#### Records from a collection:

⟨

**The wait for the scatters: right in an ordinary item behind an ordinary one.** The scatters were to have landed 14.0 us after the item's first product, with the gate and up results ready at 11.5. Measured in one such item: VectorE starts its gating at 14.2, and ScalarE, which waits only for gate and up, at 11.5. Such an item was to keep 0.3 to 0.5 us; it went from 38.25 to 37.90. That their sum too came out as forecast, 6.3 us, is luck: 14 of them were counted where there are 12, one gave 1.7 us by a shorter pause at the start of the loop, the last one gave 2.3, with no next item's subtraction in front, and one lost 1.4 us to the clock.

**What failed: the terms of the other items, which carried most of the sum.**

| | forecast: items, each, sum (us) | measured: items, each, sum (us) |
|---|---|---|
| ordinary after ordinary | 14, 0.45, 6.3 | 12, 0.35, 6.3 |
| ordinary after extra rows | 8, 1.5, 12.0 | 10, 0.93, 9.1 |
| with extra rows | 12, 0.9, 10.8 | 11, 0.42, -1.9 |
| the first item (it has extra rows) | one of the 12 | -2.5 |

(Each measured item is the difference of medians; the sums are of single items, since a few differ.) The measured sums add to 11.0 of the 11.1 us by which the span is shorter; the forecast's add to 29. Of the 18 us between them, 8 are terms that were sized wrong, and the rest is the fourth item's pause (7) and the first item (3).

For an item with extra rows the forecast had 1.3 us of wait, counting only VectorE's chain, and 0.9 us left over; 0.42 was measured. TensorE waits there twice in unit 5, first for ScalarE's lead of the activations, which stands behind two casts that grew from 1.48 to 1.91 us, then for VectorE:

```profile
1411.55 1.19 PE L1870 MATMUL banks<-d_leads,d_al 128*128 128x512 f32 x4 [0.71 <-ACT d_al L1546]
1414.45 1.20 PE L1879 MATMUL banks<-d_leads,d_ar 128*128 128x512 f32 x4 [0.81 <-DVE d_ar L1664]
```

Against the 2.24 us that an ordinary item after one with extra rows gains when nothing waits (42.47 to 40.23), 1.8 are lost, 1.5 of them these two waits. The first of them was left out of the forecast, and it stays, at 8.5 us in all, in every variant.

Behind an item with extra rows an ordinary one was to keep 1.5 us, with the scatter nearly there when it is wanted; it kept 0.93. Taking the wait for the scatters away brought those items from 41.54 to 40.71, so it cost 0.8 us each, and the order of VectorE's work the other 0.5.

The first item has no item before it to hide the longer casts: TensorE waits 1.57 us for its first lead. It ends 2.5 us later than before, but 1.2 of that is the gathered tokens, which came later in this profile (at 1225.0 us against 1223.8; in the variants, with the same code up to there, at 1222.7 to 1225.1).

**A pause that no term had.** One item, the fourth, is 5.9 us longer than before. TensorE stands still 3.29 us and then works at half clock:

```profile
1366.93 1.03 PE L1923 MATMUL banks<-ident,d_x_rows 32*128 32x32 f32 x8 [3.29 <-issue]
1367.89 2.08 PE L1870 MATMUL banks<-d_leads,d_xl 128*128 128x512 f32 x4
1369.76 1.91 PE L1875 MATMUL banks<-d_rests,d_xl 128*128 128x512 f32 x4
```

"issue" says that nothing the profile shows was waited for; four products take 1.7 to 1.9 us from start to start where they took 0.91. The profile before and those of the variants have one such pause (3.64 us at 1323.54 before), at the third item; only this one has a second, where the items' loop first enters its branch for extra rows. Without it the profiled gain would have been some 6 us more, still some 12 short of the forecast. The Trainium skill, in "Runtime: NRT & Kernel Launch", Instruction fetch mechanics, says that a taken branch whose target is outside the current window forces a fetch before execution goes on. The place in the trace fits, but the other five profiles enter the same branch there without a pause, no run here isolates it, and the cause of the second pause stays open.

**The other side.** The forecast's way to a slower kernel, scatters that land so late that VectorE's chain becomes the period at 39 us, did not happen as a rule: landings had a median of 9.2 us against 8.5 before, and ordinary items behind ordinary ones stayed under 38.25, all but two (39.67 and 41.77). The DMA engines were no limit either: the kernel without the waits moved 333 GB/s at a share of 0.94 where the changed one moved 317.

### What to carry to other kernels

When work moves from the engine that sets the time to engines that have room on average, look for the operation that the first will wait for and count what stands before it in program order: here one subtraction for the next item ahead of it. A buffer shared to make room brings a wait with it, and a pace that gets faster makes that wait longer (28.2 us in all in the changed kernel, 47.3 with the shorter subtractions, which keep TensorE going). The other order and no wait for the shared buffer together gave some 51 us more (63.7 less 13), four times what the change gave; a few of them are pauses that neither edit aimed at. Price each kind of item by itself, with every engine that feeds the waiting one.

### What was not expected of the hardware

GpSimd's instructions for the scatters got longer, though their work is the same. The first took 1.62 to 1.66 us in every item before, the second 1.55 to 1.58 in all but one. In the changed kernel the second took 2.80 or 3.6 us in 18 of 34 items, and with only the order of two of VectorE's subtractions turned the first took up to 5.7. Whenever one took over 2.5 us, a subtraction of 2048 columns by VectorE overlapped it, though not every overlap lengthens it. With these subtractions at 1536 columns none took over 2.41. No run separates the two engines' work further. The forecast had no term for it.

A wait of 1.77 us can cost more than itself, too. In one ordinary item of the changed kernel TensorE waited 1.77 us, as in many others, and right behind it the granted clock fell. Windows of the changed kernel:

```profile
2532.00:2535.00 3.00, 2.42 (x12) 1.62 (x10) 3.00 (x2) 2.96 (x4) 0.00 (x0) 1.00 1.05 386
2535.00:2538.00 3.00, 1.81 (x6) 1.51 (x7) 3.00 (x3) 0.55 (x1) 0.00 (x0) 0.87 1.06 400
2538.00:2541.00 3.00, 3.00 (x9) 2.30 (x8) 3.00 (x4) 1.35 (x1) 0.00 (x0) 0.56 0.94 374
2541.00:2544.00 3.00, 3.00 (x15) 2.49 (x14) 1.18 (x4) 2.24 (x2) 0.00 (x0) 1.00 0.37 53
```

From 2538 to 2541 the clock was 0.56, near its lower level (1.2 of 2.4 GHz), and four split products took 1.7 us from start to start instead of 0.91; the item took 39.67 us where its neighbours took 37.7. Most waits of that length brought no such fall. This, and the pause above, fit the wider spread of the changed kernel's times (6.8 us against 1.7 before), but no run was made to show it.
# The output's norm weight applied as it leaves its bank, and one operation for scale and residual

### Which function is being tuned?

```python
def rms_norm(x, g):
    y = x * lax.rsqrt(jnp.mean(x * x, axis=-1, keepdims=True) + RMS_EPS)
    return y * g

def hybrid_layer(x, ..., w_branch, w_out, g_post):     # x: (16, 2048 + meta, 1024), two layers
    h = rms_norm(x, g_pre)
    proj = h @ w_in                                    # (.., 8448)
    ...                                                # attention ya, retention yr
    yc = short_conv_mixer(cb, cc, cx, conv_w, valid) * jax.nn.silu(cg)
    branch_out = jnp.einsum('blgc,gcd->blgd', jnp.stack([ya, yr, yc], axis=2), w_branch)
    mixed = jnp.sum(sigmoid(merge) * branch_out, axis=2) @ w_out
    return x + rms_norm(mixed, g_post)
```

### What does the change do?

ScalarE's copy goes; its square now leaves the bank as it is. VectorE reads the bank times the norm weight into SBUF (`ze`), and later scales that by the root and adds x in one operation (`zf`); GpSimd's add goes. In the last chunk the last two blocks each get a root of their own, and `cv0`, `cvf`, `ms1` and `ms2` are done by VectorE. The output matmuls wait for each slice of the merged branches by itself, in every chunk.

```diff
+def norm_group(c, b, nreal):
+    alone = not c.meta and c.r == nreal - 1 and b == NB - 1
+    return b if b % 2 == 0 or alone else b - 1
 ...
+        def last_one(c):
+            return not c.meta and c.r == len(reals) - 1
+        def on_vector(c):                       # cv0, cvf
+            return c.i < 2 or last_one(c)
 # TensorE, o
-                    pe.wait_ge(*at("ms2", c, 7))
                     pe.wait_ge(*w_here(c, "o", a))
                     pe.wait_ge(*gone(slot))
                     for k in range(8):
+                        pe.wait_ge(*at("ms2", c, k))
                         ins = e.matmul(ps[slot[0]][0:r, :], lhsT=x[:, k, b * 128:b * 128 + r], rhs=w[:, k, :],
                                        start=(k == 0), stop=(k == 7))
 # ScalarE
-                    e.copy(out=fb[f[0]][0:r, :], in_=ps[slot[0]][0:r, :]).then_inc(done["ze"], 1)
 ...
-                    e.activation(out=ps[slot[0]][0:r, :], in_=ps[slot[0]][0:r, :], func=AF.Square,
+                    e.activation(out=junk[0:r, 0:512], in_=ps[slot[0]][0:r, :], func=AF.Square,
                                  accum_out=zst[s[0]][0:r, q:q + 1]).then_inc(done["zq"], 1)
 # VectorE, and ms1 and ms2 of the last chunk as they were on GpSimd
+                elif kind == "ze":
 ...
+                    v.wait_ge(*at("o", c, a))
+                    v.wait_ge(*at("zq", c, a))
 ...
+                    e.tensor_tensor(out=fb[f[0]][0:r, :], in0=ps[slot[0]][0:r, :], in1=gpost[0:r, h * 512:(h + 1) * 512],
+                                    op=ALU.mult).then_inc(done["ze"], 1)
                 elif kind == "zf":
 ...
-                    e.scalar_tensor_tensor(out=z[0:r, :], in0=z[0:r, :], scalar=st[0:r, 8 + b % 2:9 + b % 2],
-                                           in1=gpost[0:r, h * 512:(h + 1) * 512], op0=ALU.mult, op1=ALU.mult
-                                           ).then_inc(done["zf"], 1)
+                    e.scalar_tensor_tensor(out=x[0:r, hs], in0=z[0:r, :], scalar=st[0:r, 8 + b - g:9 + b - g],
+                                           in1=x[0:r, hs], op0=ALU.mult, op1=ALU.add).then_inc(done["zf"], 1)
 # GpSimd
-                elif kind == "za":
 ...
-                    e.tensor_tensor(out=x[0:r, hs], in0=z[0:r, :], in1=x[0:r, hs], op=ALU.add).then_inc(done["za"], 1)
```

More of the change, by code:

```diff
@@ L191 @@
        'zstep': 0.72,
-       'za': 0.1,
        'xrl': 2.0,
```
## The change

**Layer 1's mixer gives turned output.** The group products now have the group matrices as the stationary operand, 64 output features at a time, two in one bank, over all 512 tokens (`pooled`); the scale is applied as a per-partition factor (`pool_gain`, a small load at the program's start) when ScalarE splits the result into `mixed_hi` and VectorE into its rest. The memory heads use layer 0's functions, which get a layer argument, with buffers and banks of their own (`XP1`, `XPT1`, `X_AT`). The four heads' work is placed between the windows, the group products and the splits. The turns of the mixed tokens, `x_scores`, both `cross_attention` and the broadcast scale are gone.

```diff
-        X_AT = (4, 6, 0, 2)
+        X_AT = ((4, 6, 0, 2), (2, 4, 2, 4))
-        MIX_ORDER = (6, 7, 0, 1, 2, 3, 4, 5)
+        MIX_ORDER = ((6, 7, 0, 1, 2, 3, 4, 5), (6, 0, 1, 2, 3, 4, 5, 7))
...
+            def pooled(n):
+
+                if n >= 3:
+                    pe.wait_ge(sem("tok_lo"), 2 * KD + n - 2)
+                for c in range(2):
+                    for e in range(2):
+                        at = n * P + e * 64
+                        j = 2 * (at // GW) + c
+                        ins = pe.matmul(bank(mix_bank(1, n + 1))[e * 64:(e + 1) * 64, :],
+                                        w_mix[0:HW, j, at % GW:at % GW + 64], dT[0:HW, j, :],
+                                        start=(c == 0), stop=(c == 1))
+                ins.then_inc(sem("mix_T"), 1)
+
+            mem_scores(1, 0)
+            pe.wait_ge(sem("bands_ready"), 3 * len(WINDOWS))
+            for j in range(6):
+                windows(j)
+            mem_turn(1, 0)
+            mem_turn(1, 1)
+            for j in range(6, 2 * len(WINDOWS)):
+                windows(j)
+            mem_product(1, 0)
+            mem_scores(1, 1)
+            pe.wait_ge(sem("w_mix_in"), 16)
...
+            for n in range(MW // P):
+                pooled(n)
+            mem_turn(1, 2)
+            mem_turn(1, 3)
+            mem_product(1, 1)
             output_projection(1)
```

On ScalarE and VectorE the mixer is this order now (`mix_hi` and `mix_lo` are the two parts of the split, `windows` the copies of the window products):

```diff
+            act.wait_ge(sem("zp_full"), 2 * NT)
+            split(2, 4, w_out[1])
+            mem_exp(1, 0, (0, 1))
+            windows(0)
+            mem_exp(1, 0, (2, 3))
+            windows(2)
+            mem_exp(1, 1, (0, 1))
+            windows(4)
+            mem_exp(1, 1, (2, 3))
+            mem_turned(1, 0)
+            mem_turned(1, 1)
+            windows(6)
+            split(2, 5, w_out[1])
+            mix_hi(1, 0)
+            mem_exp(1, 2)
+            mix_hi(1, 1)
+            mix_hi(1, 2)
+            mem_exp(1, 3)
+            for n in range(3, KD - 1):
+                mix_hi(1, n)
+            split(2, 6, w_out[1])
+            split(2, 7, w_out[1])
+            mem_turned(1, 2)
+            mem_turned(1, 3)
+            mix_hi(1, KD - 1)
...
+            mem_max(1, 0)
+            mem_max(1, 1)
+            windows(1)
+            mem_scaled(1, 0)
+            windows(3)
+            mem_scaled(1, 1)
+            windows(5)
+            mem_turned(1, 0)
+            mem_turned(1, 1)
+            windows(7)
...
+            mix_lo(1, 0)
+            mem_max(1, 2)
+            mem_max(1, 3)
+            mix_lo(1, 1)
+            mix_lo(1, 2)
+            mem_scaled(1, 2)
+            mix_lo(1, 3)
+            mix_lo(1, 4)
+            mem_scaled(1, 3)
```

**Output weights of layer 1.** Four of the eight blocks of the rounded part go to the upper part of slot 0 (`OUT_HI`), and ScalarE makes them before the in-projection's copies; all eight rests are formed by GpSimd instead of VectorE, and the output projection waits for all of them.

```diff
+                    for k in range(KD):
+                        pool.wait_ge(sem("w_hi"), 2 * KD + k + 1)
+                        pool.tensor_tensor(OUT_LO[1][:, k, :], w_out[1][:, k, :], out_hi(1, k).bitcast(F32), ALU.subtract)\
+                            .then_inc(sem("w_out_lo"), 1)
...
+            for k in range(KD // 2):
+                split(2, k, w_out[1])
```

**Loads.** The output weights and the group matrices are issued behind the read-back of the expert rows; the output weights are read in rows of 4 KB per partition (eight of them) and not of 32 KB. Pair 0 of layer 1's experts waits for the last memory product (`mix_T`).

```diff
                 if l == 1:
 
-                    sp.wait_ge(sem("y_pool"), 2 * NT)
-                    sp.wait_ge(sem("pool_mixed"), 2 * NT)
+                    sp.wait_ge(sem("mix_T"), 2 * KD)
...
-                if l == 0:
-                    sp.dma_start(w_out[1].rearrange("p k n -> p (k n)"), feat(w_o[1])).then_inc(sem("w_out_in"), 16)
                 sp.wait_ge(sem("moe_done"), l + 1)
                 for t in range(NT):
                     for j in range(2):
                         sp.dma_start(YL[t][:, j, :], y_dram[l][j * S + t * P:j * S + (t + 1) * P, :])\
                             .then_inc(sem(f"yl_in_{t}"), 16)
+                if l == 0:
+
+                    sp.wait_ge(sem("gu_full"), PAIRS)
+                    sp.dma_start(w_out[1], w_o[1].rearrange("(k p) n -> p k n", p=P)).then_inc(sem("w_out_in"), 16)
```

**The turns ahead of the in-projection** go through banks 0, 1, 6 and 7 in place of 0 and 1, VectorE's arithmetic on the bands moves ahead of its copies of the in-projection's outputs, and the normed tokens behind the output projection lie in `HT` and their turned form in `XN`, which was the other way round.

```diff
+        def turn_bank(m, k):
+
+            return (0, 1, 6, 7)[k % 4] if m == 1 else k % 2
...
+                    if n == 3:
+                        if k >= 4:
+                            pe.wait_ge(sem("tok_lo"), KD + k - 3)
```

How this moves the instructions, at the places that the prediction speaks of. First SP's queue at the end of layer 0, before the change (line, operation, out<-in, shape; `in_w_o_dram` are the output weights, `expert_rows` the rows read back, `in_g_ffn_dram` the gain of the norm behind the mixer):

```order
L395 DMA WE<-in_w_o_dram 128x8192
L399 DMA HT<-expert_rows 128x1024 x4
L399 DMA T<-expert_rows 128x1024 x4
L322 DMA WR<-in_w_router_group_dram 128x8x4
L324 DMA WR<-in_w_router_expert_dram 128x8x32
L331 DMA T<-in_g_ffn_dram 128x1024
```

⟩

#### Work request:
Return every line from the records above that holds the word "rearrange".

#### Exercise answer:
-                    sp.dma_start(w_out[1].rearrange("p k n -> p (k n)"), feat(w_o[1])).then_inc(sem("w_out_in"), 16)
+                    sp.dma_start(w_out[1], w_o[1].rearrange("(k p) n -> p k n", p=P)).then_inc(sem("w_out_in"), 16)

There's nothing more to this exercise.